(WORK TASK)
Your answer should hold every line of the records below that contains the string "half".

**** RECORDS SHOWN

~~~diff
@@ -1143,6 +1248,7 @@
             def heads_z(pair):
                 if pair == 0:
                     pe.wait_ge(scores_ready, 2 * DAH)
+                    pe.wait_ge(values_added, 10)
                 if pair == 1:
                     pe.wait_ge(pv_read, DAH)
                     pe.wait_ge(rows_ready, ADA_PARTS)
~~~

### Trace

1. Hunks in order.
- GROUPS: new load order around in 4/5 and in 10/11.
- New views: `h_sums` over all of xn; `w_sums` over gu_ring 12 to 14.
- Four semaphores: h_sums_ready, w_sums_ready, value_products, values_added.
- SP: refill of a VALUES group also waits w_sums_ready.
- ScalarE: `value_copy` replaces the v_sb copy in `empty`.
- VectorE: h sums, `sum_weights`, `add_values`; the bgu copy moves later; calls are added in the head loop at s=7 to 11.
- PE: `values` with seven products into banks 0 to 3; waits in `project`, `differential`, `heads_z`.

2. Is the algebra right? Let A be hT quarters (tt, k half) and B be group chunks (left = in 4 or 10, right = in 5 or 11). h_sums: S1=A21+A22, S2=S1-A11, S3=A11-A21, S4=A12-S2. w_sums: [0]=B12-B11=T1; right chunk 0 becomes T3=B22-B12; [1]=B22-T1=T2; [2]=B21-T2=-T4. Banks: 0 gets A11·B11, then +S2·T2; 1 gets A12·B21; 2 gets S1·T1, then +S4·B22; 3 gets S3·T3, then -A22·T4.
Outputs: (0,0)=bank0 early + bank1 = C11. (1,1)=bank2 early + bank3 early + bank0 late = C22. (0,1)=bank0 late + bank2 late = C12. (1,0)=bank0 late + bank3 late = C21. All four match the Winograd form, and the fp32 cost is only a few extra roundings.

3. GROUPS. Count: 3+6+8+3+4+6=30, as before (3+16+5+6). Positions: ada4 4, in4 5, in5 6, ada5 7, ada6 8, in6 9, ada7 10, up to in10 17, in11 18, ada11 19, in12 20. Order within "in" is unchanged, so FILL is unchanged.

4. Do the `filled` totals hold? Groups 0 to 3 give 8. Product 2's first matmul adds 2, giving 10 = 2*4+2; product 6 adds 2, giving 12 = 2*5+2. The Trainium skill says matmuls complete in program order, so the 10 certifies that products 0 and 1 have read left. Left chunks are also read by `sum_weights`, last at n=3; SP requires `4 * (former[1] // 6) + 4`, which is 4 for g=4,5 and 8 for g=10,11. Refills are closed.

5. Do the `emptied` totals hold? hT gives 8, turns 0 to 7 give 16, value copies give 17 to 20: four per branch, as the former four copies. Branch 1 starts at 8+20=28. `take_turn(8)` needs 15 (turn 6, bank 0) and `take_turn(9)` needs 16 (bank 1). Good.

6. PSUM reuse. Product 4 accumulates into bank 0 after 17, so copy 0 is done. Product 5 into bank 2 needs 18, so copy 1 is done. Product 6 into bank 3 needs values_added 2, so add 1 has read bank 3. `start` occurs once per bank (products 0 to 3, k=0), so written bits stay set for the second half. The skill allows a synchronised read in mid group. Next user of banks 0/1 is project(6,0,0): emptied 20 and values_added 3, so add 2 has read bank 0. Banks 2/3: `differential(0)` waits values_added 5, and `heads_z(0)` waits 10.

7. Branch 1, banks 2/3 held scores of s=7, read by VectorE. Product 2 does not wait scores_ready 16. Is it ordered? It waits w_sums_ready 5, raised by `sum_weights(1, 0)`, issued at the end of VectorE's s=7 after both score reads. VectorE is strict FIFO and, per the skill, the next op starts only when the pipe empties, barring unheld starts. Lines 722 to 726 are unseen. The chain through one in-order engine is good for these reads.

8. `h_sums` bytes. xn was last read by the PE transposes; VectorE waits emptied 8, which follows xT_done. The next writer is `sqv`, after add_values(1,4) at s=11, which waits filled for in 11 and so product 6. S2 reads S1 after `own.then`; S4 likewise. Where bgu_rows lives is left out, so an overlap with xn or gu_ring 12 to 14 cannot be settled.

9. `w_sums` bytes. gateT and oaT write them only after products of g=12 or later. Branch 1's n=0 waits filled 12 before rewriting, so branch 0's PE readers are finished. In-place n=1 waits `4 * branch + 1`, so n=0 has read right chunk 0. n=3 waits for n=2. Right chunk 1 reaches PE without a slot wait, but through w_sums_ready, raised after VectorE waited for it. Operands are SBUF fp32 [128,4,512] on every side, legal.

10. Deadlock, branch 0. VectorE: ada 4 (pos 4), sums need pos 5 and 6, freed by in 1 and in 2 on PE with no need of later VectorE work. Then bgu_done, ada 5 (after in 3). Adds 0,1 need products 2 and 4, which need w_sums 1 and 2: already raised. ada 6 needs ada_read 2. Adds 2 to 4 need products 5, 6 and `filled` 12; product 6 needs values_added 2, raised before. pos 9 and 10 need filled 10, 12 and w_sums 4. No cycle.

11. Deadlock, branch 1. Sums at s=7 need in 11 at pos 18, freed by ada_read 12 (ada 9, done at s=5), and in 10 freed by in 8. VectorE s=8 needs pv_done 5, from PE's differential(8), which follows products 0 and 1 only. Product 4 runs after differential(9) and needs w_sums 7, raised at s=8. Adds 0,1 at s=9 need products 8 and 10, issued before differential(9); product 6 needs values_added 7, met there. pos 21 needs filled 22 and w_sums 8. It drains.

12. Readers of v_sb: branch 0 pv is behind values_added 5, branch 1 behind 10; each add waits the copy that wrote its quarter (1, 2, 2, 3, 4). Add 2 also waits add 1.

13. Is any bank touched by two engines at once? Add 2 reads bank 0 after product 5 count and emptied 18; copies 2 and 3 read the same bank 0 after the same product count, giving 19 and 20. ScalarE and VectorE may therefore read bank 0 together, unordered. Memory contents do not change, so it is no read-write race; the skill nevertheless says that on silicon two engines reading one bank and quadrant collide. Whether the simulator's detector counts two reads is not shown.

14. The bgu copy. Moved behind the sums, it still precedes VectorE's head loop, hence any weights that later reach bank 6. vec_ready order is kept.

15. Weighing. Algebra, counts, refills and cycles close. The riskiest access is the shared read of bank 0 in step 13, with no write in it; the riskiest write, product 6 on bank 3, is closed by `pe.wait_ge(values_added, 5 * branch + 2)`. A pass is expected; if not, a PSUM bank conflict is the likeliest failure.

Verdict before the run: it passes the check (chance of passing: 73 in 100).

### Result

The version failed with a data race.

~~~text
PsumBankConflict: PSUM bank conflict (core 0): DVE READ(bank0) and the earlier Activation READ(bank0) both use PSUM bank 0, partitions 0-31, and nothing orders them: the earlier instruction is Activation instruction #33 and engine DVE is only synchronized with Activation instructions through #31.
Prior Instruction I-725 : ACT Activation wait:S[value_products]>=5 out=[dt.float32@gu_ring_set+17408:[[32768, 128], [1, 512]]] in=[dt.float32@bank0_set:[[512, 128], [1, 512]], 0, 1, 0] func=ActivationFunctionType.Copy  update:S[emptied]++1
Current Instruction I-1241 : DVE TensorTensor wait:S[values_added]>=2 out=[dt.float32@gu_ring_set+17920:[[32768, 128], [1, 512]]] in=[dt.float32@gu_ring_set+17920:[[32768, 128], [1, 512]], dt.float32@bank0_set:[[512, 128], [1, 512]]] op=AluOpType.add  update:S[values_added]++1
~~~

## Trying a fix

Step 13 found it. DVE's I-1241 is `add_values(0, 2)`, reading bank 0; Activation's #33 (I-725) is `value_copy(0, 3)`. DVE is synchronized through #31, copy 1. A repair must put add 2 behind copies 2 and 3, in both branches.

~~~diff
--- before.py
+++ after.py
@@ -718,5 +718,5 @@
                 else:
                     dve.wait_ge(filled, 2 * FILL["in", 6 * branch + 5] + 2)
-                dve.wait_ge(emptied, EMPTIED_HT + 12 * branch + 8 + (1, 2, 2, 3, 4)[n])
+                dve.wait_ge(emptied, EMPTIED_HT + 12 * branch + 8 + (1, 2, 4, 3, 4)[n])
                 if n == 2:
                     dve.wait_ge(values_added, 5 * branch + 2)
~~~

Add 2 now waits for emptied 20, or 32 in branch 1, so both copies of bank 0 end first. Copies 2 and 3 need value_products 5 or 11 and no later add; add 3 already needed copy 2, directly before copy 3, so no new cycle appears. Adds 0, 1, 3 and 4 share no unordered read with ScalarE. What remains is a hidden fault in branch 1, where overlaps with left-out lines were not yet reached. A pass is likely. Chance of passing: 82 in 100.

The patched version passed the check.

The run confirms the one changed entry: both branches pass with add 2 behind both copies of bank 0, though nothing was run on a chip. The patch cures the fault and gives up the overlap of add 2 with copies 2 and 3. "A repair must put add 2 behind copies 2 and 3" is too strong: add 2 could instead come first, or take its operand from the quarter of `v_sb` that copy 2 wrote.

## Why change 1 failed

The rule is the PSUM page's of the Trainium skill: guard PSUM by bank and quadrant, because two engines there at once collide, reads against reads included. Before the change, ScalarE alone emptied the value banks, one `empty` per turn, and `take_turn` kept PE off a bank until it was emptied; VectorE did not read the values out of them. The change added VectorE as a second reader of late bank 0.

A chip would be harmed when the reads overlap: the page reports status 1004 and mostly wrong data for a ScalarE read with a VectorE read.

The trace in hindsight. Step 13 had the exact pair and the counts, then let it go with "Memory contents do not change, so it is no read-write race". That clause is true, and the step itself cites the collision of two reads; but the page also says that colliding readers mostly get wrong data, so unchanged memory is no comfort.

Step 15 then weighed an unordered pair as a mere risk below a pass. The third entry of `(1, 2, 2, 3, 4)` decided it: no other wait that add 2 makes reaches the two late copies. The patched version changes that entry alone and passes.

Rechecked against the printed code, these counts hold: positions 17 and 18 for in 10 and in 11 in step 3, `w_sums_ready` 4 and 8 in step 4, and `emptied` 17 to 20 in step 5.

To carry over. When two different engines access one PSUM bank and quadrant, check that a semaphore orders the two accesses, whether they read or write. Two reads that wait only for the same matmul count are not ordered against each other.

********

(WRITTEN RESPONSE)
2. Is the algebra right? Let A be hT quarters (tt, k half) and B be group chunks (left = in 4 or 10, right = in 5 or 11). h_sums: S1=A21+A22, S2=S1-A11, S3=A11-A21, S4=A12-S2. w_sums: [0]=B12-B11=T1; right chunk 0 becomes T3=B22-B12; [1]=B22-T1=T2; [2]=B21-T2=-T4. Banks: 0 gets A11·B11, then +S2·T2; 1 gets A12·B21; 2 gets S1·T1, then +S4·B22; 3 gets S3·T3, then -A22·T4.
6. PSUM reuse. Product 4 accumulates into bank 0 after 17, so copy 0 is done. Product 5 into bank 2 needs 18, so copy 1 is done. Product 6 into bank 3 needs values_added 2, so add 1 has read bank 3. `start` occurs once per bank (products 0 to 3, k=0), so written bits stay set for the second half. The skill allows a synchronised read in mid group. Next user of banks 0/1 is project(6,0,0): emptied 20 and values_added 3, so add 2 has read bank 0. Banks 2/3: `differential(0)` waits values_added 5, and `heads_z(0)` waits 10.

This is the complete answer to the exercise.